• _About this task_
Search the entries below. Return every line that has "waited" in it.

• _Given entries_
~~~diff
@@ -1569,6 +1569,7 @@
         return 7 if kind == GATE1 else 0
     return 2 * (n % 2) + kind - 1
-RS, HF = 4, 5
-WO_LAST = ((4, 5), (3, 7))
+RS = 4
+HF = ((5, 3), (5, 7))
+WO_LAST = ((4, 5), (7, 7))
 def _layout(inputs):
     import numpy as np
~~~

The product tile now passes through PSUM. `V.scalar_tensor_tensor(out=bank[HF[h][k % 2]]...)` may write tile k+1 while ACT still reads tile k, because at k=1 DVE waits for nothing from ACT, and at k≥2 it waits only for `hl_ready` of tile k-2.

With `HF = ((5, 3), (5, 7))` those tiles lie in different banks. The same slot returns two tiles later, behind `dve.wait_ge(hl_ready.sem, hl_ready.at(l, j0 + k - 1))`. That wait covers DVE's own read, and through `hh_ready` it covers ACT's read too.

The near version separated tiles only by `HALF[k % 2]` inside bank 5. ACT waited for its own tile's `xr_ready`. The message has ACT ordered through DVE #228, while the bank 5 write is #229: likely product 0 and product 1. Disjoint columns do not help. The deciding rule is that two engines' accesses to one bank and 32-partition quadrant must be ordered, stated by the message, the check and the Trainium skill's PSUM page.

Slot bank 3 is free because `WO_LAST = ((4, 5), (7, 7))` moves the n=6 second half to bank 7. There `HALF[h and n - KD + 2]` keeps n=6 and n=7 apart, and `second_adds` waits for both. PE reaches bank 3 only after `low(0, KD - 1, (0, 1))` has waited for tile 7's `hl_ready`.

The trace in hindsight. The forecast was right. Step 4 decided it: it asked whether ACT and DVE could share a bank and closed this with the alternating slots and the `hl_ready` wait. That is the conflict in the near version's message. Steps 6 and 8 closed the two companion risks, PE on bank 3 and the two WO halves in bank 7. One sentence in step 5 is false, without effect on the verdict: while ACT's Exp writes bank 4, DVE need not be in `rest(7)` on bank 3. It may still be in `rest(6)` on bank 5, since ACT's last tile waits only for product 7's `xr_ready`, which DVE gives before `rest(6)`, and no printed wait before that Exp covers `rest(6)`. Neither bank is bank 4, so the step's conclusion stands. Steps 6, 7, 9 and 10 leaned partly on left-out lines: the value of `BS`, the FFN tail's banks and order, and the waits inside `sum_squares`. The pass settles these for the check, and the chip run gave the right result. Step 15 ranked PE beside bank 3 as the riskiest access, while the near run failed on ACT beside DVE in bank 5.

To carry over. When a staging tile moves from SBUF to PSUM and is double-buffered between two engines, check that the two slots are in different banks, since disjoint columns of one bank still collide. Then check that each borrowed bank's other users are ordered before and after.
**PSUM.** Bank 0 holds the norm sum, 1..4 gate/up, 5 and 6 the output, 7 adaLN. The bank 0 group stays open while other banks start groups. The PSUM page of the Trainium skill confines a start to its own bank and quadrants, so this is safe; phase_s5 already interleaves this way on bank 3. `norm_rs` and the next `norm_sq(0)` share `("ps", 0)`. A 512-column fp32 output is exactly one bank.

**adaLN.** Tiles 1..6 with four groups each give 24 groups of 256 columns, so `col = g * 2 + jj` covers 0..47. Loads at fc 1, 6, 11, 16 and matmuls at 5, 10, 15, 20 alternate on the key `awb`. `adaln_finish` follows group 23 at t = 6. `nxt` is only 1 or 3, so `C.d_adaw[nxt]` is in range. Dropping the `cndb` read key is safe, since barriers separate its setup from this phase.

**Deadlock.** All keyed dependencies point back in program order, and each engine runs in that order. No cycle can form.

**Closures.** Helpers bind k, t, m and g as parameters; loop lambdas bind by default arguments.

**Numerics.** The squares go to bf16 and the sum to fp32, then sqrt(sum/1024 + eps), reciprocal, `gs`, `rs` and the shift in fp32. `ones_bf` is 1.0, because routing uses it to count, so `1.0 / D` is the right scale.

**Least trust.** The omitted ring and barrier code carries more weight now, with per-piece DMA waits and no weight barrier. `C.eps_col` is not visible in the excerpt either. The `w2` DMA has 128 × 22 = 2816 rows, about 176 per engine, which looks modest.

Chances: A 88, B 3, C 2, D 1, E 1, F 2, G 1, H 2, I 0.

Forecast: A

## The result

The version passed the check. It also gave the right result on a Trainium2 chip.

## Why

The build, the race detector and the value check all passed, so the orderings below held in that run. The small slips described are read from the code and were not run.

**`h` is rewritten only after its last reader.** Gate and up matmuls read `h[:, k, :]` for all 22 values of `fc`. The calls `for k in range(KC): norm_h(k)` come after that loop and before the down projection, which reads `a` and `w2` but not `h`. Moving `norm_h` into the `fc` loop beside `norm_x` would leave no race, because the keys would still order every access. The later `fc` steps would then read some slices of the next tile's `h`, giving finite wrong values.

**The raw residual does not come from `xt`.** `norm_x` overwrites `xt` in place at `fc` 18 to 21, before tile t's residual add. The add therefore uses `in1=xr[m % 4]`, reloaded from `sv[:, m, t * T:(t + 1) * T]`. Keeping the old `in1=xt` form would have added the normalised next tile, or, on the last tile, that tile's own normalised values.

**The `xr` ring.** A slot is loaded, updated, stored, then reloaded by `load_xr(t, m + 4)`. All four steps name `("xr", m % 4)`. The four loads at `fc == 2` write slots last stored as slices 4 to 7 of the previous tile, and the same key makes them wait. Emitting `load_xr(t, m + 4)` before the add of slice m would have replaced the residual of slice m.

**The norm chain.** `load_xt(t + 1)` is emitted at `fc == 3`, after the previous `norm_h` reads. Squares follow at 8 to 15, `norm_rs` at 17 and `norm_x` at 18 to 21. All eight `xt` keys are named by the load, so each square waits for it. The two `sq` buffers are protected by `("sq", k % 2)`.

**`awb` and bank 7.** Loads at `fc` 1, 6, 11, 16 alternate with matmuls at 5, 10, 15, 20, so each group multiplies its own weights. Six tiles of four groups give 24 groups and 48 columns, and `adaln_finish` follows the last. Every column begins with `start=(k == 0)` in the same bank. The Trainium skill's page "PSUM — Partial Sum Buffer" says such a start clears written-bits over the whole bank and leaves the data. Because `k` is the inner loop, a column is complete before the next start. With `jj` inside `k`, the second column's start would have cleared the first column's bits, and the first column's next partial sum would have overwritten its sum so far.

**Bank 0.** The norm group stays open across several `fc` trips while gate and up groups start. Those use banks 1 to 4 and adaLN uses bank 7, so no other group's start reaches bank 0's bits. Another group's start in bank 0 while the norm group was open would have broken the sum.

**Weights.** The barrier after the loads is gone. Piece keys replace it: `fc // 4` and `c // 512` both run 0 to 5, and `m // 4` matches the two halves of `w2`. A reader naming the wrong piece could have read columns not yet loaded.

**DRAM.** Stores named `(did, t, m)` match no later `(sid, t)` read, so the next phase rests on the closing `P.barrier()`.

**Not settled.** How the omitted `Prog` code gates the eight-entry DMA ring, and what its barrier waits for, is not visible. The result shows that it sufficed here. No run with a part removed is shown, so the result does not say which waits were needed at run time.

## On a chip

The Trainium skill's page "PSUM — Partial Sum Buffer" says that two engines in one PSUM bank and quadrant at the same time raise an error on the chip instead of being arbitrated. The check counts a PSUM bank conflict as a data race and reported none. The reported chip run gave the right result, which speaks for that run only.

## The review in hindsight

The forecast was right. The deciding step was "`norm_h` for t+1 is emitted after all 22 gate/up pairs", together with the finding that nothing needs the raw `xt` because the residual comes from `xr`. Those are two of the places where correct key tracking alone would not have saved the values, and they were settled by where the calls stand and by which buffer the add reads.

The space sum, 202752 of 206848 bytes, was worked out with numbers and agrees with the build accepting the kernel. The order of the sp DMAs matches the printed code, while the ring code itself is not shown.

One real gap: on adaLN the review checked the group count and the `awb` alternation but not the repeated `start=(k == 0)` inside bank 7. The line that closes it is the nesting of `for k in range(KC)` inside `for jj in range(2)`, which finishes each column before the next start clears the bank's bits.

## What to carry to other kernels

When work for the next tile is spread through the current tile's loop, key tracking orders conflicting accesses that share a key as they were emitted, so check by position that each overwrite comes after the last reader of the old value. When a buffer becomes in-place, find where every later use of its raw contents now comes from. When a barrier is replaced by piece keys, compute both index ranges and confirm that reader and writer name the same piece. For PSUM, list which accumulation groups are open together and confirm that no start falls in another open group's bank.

• _Task answer_
The near version separated tiles only by `HALF[k % 2]` inside bank 5. ACT waited for its own tile's `xr_ready`. The message has ACT ordered through DVE #228, while the bank 5 write is #229: likely product 0 and product 1. Disjoint columns do not help. The deciding rule is that two engines' accesses to one bank and 32-partition quadrant must be ordered, stated by the message, the check and the Trainium skill's PSUM page.
Slot bank 3 is free because `WO_LAST = ((4, 5), (7, 7))` moves the n=6 second half to bank 7. There `HALF[h and n - KD + 2]` keeps n=6 and n=7 apart, and `second_adds` waits for both. PE reaches bank 3 only after `low(0, KD - 1, (0, 1))` has waited for tile 7's `hl_ready`.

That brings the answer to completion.